** WHAT IS NEEDED **
All lines of the material that contain "shape" must be copied out.

** SUPPLIED MATERIAL **
=======

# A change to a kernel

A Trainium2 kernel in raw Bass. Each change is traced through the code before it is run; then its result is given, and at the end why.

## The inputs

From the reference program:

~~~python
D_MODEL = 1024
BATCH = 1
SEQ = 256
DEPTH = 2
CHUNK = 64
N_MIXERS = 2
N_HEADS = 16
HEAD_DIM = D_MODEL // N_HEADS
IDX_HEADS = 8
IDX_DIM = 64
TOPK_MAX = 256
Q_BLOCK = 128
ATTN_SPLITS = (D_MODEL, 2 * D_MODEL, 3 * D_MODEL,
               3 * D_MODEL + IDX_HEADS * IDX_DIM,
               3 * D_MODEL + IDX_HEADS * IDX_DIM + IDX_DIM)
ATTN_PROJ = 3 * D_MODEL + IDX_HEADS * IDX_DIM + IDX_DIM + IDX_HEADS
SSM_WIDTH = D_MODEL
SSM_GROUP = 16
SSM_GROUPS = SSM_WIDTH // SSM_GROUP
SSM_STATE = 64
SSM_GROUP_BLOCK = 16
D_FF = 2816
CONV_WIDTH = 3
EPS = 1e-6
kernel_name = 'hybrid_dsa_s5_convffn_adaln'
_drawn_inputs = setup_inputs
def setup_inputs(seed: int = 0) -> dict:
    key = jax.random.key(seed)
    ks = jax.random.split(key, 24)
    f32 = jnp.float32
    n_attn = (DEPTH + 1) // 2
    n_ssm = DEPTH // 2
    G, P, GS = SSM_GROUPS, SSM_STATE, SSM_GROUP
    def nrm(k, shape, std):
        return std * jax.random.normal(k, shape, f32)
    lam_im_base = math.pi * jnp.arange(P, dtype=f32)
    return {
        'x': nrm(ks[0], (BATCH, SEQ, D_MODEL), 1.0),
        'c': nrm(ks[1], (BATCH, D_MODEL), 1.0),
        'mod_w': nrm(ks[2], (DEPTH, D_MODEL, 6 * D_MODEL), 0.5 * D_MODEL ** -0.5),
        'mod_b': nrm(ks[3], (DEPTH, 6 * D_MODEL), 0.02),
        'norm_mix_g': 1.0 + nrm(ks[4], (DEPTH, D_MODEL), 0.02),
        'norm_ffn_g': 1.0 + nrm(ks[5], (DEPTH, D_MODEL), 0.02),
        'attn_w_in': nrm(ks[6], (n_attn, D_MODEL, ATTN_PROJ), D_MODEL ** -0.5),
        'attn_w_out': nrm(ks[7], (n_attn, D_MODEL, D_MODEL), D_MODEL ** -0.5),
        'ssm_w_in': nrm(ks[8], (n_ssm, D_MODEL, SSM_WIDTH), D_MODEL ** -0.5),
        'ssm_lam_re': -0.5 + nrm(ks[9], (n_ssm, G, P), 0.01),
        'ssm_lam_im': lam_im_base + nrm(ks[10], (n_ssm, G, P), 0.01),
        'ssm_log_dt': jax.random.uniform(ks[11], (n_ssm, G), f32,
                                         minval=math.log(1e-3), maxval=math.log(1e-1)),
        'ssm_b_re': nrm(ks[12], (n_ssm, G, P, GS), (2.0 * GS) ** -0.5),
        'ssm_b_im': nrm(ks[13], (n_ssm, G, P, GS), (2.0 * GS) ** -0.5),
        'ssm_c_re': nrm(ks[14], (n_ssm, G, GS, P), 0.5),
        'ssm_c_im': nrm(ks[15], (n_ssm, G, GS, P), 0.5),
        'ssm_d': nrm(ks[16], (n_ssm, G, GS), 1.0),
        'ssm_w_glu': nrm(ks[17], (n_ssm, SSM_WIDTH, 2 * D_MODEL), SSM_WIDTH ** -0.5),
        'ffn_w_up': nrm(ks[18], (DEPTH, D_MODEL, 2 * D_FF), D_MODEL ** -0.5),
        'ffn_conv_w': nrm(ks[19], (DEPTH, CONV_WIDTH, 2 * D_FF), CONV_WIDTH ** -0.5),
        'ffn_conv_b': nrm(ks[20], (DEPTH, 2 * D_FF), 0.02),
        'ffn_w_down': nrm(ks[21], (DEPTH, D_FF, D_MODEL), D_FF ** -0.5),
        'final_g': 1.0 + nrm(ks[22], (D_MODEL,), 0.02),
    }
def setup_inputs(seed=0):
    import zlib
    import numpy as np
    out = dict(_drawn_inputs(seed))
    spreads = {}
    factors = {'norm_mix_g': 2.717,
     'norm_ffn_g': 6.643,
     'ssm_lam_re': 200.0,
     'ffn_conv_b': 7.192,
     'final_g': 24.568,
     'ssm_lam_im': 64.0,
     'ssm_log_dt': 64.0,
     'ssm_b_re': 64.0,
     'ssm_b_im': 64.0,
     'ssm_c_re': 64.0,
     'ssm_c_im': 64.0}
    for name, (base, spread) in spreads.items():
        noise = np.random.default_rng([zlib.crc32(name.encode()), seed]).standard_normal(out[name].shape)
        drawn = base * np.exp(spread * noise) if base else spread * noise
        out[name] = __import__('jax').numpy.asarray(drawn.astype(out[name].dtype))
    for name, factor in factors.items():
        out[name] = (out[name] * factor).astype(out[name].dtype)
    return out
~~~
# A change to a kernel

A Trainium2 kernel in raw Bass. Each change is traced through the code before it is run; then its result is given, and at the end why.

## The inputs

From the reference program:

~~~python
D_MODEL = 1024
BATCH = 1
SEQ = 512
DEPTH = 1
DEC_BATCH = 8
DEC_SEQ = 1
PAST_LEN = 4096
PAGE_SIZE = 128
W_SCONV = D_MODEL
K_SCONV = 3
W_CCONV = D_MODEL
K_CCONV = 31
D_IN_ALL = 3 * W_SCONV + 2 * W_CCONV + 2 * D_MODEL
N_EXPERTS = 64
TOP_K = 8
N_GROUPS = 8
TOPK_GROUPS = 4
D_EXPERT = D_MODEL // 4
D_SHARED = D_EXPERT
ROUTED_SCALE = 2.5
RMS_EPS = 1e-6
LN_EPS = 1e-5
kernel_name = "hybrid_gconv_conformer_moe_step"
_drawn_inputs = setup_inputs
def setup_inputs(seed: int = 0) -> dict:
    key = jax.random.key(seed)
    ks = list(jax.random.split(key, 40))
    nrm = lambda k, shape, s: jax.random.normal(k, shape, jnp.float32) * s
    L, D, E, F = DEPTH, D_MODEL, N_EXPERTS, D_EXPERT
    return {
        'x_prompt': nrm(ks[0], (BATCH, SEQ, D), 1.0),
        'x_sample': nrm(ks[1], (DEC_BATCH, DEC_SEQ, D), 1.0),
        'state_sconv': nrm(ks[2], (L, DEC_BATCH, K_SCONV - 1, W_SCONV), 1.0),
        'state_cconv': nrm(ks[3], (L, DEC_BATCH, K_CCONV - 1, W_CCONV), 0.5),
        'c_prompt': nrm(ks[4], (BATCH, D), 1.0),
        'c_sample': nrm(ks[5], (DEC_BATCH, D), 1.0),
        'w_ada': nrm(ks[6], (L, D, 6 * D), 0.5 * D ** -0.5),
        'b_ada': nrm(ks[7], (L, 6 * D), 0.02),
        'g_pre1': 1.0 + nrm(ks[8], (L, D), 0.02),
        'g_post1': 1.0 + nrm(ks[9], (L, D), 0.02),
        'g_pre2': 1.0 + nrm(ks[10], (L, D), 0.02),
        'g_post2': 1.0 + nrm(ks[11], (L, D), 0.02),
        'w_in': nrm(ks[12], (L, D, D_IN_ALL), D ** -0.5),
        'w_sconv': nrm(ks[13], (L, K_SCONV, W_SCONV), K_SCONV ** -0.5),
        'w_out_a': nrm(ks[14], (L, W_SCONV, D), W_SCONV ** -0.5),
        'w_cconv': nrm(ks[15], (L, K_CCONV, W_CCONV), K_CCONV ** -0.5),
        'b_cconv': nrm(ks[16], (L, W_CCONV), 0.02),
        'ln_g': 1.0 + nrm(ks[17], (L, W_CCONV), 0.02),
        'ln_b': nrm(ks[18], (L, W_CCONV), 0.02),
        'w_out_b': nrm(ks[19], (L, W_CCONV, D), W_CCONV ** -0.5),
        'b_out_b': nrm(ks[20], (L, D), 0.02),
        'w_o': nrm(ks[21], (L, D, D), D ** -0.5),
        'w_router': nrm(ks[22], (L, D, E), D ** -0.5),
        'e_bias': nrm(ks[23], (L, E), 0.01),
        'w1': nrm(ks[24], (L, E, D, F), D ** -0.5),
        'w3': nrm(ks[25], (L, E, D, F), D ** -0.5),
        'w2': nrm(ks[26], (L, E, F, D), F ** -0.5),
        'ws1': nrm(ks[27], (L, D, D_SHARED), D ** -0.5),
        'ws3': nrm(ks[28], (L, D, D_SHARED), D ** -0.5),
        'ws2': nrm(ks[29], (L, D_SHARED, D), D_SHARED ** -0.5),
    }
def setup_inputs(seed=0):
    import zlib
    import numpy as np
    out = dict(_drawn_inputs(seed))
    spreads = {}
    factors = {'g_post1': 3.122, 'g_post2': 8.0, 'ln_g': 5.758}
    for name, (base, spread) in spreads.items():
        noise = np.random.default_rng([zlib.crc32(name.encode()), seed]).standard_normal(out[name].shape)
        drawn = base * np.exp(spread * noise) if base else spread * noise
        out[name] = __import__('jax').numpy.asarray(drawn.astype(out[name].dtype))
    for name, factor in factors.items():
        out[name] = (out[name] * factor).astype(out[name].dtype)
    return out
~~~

=======

** PROBLEM SOLUTION **
    def nrm(k, shape, std):
        return std * jax.random.normal(k, shape, f32)
        noise = np.random.default_rng([zlib.crc32(name.encode()), seed]).standard_normal(out[name].shape)
    nrm = lambda k, shape, s: jax.random.normal(k, shape, jnp.float32) * s
        noise = np.random.default_rng([zlib.crc32(name.encode()), seed]).standard_normal(out[name].shape)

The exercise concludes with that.